● **Task brief**
For each line below that holds the word "ones", make a copy.

Segment Start: Given data

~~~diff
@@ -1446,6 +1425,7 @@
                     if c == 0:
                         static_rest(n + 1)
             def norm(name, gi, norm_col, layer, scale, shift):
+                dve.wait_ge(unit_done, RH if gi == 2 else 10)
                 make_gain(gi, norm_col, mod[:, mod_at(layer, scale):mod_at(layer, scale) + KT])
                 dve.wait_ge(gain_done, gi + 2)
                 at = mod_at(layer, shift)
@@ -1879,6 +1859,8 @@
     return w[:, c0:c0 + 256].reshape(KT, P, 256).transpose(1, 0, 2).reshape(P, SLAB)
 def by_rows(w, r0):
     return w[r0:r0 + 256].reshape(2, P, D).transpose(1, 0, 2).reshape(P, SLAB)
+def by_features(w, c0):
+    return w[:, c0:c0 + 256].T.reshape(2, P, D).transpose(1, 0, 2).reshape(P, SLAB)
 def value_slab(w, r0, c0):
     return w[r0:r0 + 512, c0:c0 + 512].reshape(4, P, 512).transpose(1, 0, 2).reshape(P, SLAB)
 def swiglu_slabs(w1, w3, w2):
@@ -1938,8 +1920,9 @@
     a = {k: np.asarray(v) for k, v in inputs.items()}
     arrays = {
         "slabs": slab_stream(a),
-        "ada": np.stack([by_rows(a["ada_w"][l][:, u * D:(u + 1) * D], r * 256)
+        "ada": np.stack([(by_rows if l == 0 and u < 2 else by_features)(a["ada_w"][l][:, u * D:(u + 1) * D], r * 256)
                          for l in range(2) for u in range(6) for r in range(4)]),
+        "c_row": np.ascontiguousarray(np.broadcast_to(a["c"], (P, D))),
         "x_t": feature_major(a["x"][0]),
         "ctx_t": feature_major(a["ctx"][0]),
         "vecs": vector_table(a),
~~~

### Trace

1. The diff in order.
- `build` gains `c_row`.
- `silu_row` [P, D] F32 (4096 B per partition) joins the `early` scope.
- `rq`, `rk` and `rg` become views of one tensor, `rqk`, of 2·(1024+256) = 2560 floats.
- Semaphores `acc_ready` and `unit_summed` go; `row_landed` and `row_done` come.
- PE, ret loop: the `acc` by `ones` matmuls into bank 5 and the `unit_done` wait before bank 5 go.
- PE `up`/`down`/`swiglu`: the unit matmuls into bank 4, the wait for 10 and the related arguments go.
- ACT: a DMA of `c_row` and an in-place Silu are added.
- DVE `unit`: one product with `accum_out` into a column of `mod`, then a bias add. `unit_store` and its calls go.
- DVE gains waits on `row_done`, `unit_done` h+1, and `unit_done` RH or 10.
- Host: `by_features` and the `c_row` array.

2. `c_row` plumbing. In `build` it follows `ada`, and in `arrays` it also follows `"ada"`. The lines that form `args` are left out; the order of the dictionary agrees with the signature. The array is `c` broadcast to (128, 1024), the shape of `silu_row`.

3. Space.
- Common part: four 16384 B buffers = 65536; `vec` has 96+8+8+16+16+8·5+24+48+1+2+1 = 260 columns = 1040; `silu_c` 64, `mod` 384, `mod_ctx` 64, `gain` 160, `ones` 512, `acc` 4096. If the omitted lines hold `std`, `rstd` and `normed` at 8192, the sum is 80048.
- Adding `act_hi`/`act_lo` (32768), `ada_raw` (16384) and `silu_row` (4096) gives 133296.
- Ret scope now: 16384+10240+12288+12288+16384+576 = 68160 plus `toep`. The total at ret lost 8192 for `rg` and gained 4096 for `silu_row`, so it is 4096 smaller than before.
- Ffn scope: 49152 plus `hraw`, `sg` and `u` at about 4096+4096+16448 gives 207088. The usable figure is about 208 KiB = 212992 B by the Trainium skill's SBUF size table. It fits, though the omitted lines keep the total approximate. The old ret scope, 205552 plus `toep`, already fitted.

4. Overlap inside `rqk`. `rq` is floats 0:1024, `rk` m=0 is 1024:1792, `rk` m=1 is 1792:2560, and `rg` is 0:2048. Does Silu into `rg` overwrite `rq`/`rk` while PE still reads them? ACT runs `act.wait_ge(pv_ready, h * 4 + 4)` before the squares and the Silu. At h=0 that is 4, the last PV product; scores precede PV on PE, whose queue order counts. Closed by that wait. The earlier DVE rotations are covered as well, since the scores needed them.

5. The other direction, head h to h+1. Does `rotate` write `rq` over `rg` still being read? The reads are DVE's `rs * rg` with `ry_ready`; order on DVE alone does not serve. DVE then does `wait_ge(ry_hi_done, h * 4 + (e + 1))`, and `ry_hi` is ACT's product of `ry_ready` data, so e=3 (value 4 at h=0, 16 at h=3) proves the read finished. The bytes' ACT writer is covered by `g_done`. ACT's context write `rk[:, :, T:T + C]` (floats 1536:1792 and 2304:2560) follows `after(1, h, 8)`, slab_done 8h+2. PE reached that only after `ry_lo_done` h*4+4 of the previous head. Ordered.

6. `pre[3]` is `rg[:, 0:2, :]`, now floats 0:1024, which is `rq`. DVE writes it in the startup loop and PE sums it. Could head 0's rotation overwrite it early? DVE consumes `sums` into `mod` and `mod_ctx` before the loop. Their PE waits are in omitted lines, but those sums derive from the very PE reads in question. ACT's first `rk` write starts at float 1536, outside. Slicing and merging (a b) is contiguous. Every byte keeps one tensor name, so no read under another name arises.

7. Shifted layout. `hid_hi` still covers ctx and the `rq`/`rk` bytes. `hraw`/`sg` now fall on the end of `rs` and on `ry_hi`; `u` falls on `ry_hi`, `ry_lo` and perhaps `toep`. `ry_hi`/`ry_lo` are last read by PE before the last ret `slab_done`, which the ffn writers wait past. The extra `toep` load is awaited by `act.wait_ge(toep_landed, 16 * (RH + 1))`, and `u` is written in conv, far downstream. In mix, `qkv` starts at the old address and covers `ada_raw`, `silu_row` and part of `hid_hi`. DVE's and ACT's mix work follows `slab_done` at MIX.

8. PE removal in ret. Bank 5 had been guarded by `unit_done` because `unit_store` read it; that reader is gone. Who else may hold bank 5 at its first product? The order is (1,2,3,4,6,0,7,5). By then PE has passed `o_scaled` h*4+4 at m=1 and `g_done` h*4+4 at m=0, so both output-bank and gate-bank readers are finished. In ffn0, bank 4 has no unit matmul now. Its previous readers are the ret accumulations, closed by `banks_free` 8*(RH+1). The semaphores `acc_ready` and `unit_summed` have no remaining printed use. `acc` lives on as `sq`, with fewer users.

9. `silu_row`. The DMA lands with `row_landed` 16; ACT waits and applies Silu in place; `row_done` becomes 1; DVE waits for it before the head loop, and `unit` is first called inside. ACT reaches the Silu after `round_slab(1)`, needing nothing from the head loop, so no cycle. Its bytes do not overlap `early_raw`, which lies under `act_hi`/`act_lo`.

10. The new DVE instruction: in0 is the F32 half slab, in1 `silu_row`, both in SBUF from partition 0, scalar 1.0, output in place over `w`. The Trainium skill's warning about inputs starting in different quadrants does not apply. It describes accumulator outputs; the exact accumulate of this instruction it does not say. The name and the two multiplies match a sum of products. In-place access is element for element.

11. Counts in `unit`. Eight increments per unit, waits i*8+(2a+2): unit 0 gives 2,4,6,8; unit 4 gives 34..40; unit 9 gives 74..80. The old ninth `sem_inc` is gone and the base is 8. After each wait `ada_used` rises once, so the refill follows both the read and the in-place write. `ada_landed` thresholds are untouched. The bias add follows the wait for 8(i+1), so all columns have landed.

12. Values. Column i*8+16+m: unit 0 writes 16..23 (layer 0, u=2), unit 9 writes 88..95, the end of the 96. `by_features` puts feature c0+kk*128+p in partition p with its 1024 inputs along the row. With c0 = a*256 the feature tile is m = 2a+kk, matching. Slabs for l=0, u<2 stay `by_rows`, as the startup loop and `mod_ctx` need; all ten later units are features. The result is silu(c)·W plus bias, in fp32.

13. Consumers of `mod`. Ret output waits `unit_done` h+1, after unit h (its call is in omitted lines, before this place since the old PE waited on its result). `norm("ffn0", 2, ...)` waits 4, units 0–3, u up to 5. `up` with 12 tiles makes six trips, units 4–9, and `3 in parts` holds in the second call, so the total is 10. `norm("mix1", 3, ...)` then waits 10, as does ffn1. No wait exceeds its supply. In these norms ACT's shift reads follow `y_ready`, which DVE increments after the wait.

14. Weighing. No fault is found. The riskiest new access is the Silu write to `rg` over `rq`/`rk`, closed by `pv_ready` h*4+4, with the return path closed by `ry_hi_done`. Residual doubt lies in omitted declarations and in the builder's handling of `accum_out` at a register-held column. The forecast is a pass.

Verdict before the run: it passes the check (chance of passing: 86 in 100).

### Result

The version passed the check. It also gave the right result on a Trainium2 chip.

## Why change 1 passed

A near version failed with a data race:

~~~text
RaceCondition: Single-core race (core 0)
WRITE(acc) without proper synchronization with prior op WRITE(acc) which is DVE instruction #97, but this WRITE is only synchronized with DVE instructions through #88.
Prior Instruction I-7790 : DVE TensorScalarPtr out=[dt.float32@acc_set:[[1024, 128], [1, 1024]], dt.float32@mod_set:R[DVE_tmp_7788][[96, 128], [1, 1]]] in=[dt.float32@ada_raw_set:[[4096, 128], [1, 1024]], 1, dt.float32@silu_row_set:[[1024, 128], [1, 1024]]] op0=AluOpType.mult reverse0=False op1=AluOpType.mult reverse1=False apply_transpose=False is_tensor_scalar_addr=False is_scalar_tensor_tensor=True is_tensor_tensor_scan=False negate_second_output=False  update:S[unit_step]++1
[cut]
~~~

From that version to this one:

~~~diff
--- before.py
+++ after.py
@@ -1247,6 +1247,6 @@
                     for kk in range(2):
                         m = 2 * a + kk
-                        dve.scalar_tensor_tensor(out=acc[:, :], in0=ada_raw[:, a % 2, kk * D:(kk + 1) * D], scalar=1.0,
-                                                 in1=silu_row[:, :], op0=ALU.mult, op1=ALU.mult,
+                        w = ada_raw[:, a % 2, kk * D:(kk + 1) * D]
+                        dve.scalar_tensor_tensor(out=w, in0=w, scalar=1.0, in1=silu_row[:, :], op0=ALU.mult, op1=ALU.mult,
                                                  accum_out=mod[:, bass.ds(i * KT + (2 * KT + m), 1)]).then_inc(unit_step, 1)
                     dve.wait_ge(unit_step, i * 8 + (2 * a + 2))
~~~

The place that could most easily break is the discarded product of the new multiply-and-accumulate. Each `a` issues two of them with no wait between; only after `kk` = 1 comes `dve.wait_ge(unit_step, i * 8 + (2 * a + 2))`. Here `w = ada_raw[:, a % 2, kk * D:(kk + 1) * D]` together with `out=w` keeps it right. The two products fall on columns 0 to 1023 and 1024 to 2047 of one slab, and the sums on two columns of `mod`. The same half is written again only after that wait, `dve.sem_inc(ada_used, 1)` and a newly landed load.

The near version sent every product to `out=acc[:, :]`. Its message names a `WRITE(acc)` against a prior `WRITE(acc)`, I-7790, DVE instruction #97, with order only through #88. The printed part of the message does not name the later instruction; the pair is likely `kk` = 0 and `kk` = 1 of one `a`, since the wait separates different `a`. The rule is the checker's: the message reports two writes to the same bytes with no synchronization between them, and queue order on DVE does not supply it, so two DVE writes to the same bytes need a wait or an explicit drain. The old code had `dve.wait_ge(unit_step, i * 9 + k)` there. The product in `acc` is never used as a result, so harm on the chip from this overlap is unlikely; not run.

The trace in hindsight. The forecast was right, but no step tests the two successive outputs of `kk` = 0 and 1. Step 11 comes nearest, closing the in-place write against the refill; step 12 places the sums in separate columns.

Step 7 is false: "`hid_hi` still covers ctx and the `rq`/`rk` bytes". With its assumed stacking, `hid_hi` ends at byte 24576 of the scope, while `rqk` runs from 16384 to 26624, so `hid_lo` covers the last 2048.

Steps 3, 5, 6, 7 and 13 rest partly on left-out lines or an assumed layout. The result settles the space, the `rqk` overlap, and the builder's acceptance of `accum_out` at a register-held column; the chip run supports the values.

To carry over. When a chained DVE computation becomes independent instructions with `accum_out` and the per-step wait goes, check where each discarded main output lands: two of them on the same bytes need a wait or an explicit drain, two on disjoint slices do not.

Segment End: Given data

● **Worked solution**
- PE, ret loop: the `acc` by `ones` matmuls into bank 5 and the `unit_done` wait before bank 5 go.
- Common part: four 16384 B buffers = 65536; `vec` has 96+8+8+16+16+8·5+24+48+1+2+1 = 260 columns = 1040; `silu_c` 64, `mod` 384, `mod_ctx` 64, `gain` 160, `ones` 512, `acc` 4096. If the omitted lines hold `std`, `rstd` and `normed` at 8192, the sum is 80048.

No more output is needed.